**PROVIDED RECORDS**.
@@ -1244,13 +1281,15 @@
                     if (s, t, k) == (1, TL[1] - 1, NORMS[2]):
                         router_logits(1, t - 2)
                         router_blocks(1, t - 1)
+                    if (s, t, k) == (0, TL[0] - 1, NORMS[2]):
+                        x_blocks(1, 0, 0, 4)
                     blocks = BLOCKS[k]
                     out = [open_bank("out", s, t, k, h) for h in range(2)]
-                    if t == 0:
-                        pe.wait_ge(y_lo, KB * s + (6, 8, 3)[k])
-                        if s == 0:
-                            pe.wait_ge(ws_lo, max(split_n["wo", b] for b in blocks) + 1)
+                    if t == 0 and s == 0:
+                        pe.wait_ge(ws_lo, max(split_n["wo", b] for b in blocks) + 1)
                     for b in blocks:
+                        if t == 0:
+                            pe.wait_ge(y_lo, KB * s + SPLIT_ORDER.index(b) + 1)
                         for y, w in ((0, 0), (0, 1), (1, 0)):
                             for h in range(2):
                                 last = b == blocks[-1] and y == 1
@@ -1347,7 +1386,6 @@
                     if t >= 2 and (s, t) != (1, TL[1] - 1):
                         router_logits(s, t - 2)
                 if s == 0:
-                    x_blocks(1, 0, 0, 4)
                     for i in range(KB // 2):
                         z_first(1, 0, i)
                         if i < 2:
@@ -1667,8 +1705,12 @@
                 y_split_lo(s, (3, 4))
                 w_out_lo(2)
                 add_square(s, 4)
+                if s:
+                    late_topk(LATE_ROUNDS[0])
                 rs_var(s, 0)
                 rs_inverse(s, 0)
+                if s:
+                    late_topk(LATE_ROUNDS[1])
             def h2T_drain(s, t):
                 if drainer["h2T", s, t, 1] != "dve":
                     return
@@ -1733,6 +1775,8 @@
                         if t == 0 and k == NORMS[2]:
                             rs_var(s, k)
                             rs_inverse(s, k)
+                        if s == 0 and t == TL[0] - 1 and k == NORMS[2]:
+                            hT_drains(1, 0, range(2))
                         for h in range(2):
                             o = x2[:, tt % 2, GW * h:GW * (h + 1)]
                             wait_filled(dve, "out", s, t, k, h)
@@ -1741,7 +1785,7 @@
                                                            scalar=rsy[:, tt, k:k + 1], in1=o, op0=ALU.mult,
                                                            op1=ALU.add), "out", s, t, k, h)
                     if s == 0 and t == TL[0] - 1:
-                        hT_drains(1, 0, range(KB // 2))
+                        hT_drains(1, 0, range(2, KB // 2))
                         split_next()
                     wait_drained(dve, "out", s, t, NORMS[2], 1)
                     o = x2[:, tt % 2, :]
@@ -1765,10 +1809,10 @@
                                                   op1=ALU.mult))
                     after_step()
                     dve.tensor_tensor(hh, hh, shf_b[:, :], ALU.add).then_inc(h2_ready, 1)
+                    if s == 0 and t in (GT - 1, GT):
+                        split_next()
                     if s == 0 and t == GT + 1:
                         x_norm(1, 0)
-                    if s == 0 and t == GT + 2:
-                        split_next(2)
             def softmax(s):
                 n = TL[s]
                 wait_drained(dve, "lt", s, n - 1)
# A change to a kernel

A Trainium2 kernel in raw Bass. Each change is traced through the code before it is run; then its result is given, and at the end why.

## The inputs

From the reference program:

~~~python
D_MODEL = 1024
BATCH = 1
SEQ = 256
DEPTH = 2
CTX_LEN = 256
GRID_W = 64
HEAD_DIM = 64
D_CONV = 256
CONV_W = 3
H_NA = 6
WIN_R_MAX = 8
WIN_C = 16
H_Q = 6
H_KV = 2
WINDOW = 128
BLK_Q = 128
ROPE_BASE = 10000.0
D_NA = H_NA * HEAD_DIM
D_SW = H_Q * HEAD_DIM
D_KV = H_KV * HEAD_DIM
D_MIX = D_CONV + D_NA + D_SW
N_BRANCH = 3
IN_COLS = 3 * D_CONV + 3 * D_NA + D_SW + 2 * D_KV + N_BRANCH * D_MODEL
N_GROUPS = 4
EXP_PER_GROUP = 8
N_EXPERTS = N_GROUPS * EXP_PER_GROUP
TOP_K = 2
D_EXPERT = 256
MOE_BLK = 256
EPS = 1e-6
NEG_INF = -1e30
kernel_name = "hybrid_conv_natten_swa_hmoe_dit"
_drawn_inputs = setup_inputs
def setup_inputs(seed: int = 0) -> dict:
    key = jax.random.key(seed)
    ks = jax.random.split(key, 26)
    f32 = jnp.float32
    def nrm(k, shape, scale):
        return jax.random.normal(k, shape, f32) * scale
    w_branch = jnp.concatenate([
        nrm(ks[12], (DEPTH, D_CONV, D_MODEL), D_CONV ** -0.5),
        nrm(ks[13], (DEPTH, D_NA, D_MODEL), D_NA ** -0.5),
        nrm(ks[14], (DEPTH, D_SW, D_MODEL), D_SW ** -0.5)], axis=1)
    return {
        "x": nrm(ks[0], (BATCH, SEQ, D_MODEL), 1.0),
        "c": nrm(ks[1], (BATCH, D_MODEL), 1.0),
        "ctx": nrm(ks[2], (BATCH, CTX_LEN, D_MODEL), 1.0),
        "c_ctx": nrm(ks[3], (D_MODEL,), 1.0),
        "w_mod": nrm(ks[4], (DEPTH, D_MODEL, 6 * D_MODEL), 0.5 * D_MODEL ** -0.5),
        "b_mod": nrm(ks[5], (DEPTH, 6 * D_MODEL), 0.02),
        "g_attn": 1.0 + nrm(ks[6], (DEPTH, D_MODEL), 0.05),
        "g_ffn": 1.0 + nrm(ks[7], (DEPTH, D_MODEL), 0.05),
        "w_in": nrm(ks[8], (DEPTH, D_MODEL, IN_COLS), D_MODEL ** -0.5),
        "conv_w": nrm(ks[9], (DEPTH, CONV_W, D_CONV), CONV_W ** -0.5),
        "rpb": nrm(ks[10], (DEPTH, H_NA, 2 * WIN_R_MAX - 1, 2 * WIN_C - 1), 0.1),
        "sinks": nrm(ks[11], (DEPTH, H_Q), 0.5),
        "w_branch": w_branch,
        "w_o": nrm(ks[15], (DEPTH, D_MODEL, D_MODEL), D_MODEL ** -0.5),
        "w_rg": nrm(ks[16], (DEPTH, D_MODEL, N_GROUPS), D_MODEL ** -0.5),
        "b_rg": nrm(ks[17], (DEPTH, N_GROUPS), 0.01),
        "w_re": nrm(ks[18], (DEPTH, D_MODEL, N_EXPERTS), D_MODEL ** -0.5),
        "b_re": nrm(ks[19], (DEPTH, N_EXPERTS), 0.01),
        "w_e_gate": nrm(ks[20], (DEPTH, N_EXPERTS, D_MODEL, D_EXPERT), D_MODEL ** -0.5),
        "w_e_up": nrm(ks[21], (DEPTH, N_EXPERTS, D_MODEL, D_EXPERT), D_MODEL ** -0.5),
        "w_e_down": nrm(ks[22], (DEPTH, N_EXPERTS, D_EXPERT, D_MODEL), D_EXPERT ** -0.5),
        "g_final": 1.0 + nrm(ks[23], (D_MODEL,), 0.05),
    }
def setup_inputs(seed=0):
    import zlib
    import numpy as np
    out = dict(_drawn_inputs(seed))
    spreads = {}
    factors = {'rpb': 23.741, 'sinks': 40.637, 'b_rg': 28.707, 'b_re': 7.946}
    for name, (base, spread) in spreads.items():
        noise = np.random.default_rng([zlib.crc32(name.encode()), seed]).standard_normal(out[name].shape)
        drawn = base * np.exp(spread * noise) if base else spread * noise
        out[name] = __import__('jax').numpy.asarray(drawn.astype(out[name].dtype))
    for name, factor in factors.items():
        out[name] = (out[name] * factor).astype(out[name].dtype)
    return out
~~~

**WORK ORDER**. From the records, copy every line that has the string "astype" in it.

**RESULT OF THE TASK**.
        out[name] = __import__('jax').numpy.asarray(drawn.astype(out[name].dtype))
        out[name] = (out[name] * factor).astype(out[name].dtype)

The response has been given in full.